+++ RECORDS PROVIDED

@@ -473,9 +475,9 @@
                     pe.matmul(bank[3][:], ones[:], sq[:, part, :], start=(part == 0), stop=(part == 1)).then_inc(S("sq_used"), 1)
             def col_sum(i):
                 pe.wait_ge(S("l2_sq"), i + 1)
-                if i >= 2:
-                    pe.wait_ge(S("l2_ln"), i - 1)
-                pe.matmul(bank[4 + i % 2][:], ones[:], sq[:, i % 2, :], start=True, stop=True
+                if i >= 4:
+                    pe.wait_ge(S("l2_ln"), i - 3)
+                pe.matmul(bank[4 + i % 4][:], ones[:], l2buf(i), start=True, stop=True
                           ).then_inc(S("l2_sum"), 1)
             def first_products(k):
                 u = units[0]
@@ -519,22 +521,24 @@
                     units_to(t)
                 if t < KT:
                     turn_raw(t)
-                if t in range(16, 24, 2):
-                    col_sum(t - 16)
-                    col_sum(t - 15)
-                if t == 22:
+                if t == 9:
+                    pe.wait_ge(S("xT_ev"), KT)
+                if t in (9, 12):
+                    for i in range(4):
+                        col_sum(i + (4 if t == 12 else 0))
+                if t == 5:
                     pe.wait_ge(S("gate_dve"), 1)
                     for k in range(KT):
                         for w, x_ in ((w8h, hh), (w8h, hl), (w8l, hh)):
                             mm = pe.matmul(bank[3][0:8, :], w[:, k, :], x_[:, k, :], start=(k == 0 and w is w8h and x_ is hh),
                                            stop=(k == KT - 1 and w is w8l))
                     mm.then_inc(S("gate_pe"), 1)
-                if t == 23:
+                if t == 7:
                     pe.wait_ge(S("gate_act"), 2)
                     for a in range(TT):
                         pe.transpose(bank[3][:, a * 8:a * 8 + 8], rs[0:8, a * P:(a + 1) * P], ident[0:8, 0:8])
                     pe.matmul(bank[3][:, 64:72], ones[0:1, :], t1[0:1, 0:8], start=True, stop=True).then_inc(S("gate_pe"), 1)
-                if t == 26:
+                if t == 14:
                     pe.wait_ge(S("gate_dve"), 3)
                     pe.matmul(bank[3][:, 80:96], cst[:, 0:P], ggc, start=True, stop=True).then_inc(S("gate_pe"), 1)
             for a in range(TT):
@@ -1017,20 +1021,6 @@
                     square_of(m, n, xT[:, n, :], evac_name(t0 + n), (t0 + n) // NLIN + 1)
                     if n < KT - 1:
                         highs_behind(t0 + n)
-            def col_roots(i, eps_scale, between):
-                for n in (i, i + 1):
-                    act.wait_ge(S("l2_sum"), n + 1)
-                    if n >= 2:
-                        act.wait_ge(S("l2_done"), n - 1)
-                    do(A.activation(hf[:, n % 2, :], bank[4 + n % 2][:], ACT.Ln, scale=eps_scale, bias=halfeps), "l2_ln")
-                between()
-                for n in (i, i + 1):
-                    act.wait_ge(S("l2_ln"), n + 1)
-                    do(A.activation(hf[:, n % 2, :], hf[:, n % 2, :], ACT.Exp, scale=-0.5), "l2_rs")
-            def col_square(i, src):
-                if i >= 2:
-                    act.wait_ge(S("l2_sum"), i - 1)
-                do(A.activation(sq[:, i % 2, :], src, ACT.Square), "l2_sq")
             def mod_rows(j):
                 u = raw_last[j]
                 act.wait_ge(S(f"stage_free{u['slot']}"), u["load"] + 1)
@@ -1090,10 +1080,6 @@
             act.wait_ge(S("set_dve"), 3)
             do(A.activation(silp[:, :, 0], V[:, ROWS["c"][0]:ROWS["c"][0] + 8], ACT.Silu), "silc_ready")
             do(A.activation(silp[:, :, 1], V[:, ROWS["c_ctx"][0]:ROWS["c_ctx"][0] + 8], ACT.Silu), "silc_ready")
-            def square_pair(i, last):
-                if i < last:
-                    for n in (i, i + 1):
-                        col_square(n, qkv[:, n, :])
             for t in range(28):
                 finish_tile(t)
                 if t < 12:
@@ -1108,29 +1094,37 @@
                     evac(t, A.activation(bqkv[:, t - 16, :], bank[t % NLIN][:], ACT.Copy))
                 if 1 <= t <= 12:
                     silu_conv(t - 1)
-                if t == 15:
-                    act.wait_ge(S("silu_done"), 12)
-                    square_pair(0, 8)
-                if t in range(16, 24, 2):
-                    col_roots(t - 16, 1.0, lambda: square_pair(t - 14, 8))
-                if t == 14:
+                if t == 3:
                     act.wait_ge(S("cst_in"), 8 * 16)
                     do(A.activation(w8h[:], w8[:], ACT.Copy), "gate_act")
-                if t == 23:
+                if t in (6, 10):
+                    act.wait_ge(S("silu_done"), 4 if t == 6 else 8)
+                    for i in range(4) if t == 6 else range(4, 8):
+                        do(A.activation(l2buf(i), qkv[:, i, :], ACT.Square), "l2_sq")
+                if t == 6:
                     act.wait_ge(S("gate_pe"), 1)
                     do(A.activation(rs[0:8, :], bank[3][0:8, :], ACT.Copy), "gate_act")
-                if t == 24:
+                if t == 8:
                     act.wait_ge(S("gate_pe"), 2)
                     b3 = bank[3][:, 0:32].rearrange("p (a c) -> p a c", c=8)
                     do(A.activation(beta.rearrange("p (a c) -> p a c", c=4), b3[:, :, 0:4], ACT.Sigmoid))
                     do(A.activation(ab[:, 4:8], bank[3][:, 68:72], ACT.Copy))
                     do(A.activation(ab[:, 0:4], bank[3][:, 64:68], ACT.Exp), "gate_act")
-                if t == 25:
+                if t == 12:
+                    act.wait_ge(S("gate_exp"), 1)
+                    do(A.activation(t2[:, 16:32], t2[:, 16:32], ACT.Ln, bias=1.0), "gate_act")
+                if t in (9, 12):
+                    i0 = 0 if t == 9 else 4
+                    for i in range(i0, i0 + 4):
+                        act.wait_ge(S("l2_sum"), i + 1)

++++++

Using the entries above, find all lines with "True". Copy them.

## RESPONSE
-                pe.matmul(bank[4 + i % 2][:], ones[:], sq[:, i % 2, :], start=True, stop=True
+                pe.matmul(bank[4 + i % 4][:], ones[:], l2buf(i), start=True, stop=True
                     pe.matmul(bank[3][:, 64:72], ones[0:1, :], t1[0:1, 0:8], start=True, stop=True).then_inc(S("gate_pe"), 1)
                     pe.matmul(bank[3][:, 80:96], cst[:, 0:P], ggc, start=True, stop=True).then_inc(S("gate_pe"), 1)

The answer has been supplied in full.